■ **Problem description**: I would like each line of the data that holds the word "chance" copied out.

(Records from a collection)
* * * * * * * * *
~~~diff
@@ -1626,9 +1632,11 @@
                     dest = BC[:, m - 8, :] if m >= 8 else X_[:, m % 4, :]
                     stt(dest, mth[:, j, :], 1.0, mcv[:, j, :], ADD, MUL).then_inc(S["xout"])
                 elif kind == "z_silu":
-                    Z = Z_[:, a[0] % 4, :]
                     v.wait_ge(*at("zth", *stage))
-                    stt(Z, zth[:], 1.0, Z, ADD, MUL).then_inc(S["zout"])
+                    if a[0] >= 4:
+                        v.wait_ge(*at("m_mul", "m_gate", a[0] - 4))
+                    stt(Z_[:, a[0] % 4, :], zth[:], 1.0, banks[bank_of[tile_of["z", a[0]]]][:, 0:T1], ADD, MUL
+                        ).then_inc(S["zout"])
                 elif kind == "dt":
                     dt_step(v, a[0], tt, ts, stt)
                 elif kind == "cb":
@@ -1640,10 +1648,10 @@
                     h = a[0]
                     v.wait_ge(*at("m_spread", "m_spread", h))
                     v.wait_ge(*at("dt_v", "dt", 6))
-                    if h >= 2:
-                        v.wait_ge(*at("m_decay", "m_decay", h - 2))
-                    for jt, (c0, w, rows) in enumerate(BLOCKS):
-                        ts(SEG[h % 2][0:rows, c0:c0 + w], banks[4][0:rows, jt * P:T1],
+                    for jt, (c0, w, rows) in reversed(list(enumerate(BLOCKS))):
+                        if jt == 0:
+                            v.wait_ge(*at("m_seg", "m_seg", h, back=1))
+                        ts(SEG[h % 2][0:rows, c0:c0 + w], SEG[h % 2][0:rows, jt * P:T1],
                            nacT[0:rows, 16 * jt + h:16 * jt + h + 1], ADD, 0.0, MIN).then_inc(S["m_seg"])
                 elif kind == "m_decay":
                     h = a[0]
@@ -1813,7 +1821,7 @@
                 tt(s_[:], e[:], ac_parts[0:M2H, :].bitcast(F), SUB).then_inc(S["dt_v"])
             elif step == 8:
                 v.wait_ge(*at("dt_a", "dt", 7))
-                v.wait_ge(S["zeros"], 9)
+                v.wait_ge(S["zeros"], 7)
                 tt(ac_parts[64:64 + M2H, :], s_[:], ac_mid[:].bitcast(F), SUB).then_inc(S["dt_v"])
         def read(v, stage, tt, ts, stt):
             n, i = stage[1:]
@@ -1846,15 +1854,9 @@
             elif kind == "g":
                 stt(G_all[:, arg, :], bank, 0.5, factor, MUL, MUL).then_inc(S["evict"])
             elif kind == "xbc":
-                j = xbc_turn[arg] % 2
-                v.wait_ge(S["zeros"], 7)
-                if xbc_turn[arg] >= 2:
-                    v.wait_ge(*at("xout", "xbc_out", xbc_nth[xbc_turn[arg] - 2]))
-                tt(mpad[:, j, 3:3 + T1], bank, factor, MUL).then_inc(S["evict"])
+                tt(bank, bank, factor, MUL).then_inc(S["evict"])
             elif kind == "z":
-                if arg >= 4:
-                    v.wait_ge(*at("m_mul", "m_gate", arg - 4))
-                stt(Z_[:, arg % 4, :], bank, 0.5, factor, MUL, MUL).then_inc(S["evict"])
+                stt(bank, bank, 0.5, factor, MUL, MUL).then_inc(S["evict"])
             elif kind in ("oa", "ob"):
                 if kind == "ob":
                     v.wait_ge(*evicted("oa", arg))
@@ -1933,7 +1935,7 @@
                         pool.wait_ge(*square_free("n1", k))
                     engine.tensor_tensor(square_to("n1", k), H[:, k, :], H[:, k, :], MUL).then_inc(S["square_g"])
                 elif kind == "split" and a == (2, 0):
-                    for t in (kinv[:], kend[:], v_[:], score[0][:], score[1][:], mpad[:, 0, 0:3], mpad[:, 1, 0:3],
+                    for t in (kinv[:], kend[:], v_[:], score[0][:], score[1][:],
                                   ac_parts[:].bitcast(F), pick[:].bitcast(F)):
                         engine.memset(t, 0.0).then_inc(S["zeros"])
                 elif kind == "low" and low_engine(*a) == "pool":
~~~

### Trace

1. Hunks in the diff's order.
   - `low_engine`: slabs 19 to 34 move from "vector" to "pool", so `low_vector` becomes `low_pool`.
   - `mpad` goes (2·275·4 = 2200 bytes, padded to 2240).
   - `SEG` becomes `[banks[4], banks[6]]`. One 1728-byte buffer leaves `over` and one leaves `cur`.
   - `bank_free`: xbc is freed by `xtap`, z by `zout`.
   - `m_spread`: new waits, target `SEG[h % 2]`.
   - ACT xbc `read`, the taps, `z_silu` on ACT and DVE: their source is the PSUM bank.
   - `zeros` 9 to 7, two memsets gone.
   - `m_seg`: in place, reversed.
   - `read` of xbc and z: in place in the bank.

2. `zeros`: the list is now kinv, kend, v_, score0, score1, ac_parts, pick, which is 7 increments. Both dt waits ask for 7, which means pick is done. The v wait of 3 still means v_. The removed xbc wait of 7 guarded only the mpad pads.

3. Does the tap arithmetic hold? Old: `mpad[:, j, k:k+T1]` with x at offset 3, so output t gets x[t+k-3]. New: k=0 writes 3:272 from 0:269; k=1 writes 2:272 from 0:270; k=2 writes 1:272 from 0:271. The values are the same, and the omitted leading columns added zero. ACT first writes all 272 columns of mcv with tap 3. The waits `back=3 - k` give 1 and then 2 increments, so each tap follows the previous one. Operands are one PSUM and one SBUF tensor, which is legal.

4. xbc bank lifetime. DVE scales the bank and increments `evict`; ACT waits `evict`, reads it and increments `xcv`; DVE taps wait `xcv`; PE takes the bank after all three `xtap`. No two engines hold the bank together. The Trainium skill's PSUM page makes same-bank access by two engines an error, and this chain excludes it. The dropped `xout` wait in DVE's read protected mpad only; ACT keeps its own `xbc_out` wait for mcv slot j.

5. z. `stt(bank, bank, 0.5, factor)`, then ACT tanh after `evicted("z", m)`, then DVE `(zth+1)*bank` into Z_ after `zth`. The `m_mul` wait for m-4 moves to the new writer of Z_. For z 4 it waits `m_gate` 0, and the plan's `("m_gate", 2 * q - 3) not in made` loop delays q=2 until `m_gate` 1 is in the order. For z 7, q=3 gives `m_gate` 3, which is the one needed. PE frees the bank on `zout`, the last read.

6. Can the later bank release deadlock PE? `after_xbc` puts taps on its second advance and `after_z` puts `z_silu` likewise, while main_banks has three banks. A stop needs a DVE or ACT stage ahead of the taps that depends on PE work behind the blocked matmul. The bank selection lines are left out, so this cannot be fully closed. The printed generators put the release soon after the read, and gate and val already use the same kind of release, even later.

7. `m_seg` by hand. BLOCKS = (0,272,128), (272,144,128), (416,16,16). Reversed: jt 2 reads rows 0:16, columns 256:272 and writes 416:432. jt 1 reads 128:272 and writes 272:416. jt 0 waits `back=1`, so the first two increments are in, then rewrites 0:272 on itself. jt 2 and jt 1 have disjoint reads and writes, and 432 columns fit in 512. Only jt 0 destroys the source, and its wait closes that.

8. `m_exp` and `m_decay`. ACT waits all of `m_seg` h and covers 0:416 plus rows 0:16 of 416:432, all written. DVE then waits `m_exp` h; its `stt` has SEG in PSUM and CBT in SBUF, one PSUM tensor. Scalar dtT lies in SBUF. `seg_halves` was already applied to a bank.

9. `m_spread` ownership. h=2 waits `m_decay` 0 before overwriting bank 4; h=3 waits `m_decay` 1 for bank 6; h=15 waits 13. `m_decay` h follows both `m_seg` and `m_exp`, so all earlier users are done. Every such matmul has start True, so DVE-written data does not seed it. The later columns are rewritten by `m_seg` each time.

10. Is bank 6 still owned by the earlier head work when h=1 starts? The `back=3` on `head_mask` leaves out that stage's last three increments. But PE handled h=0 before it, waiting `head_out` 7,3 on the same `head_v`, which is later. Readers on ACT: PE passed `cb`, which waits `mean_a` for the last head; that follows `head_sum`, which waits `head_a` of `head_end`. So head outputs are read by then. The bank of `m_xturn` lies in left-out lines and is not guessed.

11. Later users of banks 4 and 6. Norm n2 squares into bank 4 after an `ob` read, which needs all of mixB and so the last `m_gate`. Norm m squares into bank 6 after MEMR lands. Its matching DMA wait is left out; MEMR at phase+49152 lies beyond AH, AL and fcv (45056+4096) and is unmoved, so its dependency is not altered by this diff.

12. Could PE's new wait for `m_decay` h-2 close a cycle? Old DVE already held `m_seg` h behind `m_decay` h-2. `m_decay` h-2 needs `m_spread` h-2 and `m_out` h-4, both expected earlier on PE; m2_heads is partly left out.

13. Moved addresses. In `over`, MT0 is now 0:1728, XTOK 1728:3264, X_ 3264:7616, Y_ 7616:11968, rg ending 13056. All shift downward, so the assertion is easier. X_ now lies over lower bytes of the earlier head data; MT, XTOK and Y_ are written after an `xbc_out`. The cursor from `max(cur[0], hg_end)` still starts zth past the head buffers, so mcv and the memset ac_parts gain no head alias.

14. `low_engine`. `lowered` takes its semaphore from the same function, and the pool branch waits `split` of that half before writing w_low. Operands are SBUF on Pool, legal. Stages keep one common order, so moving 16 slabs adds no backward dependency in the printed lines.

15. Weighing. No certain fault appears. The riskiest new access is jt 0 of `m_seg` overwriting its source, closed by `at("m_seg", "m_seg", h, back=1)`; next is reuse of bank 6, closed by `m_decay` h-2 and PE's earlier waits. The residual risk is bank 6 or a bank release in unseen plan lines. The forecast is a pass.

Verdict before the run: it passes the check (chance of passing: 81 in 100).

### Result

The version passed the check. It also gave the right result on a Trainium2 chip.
* * * * * * * * *
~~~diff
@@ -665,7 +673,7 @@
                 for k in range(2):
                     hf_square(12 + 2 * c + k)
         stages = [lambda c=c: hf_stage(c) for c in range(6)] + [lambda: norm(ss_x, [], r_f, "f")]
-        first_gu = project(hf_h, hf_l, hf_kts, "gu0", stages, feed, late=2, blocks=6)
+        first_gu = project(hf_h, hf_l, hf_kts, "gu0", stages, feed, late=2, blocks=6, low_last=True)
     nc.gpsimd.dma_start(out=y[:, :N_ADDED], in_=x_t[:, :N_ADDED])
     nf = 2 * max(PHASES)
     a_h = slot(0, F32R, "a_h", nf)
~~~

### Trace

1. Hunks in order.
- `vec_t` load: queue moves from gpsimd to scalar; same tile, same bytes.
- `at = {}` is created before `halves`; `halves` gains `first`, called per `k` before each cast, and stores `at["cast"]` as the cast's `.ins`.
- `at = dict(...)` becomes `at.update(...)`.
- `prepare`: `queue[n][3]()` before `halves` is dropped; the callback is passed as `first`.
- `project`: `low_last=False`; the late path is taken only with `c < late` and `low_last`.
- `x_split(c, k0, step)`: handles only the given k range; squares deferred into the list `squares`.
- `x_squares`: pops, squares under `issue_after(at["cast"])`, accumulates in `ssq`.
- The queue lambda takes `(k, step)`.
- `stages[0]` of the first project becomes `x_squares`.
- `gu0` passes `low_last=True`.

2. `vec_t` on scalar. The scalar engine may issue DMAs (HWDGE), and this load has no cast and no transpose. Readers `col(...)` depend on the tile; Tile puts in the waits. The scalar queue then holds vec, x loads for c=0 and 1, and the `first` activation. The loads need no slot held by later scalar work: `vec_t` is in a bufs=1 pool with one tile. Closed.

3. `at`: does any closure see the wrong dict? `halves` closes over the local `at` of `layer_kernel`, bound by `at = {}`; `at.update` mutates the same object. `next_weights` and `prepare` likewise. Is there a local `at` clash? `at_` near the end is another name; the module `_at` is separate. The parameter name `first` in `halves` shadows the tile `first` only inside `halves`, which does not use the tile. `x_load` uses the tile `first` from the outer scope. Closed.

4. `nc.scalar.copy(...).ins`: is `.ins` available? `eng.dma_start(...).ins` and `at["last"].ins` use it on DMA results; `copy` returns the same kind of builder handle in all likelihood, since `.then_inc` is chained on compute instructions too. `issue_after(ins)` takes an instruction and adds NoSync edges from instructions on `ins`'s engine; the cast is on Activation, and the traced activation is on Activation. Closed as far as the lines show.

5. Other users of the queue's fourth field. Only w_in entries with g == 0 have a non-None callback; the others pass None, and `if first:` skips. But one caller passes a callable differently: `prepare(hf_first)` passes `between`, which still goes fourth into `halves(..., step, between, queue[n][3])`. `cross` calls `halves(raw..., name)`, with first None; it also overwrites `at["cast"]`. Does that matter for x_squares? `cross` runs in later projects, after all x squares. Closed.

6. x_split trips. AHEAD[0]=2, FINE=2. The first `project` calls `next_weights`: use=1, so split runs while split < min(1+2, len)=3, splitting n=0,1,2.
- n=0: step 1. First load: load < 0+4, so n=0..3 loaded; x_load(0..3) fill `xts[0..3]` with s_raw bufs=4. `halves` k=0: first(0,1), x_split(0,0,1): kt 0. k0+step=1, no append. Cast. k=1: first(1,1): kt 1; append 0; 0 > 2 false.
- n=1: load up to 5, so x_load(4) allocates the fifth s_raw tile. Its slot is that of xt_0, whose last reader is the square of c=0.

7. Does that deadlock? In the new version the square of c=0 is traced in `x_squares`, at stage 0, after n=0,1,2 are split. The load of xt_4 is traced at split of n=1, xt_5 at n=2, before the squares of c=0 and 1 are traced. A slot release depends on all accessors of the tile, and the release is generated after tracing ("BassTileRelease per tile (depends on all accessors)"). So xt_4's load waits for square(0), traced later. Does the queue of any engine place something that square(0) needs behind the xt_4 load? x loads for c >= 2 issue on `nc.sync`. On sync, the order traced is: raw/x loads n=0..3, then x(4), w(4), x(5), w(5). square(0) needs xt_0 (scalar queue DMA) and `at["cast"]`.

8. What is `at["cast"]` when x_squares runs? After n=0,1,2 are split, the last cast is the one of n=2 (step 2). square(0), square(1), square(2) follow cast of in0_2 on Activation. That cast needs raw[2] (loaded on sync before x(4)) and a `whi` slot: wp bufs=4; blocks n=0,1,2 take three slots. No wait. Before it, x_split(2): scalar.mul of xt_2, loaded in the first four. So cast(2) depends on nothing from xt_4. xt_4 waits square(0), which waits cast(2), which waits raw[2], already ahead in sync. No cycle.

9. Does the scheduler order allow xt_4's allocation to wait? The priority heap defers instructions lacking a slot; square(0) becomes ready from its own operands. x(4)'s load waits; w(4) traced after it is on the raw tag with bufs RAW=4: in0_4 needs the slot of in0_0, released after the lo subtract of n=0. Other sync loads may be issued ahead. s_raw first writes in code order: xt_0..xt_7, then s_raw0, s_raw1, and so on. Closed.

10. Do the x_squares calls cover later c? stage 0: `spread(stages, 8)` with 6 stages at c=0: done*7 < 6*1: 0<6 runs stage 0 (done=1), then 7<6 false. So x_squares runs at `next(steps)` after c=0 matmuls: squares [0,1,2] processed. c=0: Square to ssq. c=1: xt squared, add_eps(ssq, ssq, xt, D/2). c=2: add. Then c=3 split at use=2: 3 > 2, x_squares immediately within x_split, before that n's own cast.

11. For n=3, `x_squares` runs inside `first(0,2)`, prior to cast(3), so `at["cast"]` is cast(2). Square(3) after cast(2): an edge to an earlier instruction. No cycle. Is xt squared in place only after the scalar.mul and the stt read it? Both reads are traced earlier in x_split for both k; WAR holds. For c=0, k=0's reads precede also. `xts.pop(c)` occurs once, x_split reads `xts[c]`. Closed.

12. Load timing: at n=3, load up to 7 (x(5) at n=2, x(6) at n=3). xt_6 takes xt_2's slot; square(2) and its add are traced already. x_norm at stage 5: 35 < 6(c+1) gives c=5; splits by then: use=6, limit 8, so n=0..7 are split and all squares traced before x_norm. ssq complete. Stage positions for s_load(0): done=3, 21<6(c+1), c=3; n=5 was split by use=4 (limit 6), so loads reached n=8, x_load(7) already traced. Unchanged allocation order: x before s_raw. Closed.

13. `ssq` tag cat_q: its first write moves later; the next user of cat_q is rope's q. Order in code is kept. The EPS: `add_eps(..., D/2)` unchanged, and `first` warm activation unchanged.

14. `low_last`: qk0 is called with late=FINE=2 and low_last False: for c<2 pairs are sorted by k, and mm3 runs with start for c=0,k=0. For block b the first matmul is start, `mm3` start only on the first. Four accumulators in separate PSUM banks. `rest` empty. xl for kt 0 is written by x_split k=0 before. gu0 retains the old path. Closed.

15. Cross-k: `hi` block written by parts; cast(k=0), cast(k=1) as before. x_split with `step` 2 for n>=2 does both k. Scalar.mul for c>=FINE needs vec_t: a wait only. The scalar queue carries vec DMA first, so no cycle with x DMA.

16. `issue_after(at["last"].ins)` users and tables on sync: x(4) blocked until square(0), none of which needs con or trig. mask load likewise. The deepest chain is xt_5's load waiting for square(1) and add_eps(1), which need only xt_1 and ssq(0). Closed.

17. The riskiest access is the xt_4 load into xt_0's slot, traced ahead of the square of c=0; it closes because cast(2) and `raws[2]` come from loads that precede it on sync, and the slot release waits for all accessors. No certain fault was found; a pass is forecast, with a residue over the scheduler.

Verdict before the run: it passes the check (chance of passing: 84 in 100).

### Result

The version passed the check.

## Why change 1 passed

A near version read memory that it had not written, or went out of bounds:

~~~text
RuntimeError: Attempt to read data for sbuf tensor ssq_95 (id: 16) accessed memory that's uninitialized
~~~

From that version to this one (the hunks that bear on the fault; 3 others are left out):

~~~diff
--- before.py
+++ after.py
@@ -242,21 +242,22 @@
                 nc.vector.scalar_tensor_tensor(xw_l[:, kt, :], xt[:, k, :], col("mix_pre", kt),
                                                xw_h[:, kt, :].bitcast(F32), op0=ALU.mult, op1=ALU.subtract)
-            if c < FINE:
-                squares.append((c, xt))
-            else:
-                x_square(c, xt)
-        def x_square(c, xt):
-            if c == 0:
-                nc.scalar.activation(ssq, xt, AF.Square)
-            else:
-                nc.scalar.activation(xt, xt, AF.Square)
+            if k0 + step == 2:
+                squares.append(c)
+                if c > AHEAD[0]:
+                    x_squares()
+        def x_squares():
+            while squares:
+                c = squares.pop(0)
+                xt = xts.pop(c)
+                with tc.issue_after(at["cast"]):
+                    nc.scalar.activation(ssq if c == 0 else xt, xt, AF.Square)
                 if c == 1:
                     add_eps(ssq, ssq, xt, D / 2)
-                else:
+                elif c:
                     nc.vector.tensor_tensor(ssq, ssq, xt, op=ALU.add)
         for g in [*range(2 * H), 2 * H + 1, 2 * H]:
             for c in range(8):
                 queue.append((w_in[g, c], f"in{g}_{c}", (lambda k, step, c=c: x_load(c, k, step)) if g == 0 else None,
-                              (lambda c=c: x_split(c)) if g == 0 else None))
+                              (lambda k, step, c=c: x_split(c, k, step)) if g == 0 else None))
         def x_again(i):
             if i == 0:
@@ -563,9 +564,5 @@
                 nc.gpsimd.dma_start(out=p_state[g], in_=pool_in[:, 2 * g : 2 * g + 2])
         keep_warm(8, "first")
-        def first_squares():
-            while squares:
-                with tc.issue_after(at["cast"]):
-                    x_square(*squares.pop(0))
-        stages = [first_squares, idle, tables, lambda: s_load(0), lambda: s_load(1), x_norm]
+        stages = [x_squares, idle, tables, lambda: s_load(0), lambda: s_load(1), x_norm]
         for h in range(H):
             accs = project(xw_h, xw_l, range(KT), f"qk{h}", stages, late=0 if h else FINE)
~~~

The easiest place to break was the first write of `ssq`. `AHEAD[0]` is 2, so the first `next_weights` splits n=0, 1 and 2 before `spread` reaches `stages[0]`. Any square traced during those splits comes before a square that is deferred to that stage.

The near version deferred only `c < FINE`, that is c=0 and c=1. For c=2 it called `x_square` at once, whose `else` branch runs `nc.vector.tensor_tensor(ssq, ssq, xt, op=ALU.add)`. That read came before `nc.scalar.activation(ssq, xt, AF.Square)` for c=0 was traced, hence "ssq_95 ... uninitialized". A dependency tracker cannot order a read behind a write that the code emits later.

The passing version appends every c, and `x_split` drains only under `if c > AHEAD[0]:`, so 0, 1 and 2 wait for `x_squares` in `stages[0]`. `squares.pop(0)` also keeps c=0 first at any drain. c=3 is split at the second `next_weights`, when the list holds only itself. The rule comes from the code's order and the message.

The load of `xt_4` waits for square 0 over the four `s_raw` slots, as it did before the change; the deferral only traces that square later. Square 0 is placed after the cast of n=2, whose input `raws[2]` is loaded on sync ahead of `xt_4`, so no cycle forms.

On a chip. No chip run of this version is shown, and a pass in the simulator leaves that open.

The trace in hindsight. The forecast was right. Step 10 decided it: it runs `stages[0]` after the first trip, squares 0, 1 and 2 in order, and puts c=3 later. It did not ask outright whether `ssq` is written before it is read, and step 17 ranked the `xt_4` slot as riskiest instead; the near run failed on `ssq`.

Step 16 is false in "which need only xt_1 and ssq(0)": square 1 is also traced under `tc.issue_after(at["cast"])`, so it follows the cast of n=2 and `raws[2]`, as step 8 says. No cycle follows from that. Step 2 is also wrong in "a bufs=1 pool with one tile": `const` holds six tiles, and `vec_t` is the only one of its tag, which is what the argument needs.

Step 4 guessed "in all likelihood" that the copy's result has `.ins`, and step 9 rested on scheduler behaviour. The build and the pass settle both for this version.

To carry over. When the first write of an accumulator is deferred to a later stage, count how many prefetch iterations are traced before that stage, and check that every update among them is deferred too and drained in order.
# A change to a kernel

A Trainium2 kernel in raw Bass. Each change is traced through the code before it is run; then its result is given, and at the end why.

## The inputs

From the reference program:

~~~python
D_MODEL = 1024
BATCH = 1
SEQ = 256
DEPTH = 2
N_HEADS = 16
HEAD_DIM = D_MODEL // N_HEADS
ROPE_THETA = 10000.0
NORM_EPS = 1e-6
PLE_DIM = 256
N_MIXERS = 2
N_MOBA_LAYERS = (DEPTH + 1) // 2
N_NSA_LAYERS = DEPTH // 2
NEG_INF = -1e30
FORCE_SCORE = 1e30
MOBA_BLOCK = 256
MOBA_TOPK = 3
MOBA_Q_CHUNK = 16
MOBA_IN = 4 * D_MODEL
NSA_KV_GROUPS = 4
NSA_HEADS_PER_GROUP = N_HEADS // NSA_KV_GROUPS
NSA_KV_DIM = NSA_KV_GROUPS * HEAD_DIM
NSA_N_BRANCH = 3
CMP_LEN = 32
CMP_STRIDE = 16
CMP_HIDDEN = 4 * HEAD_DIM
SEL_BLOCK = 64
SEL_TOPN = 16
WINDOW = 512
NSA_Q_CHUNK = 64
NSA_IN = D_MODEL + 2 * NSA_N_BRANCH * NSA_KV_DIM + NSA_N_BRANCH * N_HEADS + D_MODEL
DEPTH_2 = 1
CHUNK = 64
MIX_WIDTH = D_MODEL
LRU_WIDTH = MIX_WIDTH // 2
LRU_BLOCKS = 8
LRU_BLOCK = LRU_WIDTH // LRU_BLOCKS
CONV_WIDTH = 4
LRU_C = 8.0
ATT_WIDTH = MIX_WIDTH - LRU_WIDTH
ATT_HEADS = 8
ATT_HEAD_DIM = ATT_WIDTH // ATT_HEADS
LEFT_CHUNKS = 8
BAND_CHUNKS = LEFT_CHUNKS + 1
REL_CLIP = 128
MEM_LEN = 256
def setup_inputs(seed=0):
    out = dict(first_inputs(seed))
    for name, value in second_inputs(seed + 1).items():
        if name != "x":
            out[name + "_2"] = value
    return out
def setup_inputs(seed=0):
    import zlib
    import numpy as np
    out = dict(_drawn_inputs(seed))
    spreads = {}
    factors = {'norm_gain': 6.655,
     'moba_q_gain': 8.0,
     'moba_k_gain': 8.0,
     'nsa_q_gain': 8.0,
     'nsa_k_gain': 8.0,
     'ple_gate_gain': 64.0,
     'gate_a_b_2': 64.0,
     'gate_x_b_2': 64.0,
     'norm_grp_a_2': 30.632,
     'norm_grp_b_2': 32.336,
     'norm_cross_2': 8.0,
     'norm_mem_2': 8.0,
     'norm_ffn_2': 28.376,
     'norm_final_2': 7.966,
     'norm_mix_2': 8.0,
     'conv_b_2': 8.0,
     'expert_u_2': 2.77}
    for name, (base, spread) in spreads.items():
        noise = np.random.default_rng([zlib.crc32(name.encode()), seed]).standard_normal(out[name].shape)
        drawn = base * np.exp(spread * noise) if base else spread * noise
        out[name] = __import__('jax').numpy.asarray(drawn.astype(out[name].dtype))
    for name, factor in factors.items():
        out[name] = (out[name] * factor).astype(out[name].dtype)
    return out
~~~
* * * * * * * * *
■ **Exercise solution**:
Verdict before the run: it passes the check (chance of passing: 81 in 100).
Verdict before the run: it passes the check (chance of passing: 84 in 100).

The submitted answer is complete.